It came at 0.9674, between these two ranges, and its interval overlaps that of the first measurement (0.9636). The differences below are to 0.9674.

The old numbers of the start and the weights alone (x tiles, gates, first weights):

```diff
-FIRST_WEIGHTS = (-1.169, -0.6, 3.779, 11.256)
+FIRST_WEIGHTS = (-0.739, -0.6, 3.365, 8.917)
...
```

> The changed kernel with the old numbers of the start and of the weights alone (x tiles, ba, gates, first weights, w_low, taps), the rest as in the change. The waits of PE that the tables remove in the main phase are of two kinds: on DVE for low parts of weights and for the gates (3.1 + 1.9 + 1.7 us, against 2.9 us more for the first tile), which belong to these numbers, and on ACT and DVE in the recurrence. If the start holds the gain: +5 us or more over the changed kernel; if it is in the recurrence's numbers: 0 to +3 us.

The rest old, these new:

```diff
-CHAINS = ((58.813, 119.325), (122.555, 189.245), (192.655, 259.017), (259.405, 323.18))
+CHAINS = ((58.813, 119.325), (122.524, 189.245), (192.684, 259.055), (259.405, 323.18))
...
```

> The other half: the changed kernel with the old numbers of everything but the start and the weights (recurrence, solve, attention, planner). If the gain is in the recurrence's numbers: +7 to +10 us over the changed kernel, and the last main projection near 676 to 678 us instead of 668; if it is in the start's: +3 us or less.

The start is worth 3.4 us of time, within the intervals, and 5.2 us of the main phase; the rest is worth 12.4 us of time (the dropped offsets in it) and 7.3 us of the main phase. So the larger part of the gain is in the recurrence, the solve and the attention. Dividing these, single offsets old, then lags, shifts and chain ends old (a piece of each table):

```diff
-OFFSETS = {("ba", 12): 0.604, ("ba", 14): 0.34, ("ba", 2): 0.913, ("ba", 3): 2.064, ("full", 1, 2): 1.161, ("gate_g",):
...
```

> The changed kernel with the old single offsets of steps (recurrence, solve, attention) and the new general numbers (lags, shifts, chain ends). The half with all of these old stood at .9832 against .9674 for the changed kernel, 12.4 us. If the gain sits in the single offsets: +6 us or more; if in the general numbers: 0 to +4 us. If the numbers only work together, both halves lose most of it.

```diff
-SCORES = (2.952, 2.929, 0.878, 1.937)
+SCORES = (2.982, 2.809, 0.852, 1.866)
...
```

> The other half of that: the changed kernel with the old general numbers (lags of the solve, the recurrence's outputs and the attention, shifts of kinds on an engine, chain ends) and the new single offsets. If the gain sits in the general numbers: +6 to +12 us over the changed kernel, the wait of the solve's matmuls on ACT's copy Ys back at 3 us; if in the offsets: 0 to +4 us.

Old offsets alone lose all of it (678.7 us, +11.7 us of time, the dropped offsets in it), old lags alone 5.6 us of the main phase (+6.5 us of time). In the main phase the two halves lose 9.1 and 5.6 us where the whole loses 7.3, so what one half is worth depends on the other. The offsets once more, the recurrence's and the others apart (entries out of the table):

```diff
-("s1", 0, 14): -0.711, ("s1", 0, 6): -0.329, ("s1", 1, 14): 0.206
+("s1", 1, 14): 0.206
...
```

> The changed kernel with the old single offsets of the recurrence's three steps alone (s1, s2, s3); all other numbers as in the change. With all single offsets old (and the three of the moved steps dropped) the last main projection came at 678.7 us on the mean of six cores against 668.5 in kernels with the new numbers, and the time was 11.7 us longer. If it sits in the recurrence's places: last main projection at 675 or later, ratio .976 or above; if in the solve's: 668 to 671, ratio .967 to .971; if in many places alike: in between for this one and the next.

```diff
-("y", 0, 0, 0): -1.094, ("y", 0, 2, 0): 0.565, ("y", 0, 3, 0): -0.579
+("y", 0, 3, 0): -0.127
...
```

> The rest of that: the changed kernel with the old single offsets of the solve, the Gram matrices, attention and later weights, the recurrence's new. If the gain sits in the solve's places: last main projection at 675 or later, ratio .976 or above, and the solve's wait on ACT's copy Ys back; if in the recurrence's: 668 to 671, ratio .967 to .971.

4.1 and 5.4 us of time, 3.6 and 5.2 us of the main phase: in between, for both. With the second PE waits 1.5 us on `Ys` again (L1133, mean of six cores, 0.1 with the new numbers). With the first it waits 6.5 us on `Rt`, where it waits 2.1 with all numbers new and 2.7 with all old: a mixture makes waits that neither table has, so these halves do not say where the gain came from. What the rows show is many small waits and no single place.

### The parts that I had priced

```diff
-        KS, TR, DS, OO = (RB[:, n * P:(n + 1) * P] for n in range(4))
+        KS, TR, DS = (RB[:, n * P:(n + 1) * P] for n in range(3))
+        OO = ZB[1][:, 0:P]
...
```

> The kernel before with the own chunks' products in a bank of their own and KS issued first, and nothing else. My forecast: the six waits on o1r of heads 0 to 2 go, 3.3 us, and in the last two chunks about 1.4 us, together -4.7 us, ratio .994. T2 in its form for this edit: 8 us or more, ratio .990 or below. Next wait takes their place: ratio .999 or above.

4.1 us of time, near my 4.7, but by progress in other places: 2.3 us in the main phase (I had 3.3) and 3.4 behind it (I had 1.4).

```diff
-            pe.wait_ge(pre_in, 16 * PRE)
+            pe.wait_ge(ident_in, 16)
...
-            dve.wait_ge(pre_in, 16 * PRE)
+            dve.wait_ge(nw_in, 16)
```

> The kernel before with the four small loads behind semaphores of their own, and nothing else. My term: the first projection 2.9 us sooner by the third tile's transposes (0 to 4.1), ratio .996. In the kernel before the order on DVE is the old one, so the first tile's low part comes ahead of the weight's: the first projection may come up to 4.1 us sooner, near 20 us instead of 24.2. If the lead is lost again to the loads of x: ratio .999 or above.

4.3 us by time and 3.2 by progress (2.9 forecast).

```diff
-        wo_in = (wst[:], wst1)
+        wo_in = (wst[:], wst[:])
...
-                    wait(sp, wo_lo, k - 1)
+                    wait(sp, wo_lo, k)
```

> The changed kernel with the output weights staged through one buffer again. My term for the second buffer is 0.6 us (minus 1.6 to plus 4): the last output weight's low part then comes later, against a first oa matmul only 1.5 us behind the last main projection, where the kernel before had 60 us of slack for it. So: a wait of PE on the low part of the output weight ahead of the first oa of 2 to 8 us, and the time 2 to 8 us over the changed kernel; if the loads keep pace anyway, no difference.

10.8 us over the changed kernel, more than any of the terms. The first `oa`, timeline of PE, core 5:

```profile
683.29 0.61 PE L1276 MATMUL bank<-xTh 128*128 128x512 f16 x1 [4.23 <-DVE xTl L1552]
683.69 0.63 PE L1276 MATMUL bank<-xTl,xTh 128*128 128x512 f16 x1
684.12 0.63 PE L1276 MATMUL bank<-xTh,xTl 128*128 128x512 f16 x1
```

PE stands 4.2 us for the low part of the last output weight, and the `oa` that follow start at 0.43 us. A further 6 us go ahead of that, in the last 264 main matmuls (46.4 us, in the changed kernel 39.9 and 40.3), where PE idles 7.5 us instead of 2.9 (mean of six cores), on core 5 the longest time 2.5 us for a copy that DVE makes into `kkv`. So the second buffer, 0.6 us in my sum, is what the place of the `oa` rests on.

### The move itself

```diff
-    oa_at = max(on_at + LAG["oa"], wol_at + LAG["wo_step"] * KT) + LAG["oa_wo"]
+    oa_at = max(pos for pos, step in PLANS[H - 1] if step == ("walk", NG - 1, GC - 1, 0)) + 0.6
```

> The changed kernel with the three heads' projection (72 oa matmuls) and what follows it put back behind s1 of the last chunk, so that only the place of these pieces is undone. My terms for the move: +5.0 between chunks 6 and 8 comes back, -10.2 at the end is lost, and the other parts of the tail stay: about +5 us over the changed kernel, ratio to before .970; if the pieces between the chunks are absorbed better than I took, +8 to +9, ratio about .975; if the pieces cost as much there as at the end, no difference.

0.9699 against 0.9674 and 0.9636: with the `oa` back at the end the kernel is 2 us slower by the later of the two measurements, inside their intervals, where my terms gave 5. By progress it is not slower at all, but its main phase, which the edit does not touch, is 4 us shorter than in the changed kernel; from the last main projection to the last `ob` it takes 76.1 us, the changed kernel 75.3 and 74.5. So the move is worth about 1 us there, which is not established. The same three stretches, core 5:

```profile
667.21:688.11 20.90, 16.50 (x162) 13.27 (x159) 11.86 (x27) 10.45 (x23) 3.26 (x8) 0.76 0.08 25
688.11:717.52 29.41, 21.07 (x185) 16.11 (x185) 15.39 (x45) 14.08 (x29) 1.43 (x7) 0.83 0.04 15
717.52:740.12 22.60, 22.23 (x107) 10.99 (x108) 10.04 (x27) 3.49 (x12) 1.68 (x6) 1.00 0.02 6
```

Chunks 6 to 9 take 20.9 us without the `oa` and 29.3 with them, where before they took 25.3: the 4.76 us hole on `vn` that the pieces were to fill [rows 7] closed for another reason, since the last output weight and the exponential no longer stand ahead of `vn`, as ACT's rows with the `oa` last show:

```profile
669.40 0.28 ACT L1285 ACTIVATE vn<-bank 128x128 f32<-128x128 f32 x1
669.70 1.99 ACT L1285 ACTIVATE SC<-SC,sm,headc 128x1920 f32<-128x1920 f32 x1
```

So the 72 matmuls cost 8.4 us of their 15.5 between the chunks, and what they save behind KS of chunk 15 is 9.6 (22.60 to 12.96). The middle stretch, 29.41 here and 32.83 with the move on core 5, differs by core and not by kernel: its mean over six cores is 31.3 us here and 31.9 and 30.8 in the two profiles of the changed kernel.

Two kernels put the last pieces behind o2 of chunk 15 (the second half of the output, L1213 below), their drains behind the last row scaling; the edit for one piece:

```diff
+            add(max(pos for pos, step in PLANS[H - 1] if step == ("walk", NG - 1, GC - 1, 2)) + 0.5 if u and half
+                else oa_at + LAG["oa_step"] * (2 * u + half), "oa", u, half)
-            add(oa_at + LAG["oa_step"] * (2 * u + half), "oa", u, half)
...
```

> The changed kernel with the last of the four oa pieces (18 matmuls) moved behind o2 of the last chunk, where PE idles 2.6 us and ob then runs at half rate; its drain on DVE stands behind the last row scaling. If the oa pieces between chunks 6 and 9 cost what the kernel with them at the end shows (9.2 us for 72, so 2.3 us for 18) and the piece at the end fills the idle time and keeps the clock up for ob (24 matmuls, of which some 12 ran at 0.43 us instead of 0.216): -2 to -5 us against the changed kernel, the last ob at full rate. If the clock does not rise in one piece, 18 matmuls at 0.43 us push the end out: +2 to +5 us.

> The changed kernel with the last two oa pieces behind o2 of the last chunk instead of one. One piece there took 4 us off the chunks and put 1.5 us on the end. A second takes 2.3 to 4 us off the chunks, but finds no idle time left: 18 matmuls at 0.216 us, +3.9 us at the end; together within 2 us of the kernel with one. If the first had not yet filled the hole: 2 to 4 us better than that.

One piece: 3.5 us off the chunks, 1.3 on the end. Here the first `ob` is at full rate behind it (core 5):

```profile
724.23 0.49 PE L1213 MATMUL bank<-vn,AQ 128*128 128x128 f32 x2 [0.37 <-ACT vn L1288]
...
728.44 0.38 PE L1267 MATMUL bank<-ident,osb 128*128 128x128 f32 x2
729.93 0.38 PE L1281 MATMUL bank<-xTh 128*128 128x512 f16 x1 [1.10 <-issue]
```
============
TASK INSTRUCTIONS ->
Look back at the data above. Transcribe exactly the lines starting at the line that contains "4.3 us by time" and ending at the line that contains "anyway, no difference.".

TASK RESPONSE ->
4.3 us by time and 3.2 by progress (2.9 forecast).

```diff
-        wo_in = (wst[:], wst1)
+        wo_in = (wst[:], wst[:])
...
-                    wait(sp, wo_lo, k - 1)
+                    wait(sp, wo_lo, k)
```

> The changed kernel with the output weights staged through one buffer again. My term for the second buffer is 0.6 us (minus 1.6 to plus 4): the last output weight's low part then comes later, against a first oa matmul only 1.5 us behind the last main projection, where the kernel before had 60 us of slack for it. So: a wait of PE on the low part of the output weight ahead of the first oa of 2 to 8 us, and the time 2 to 8 us over the changed kernel; if the loads keep pace anyway, no difference.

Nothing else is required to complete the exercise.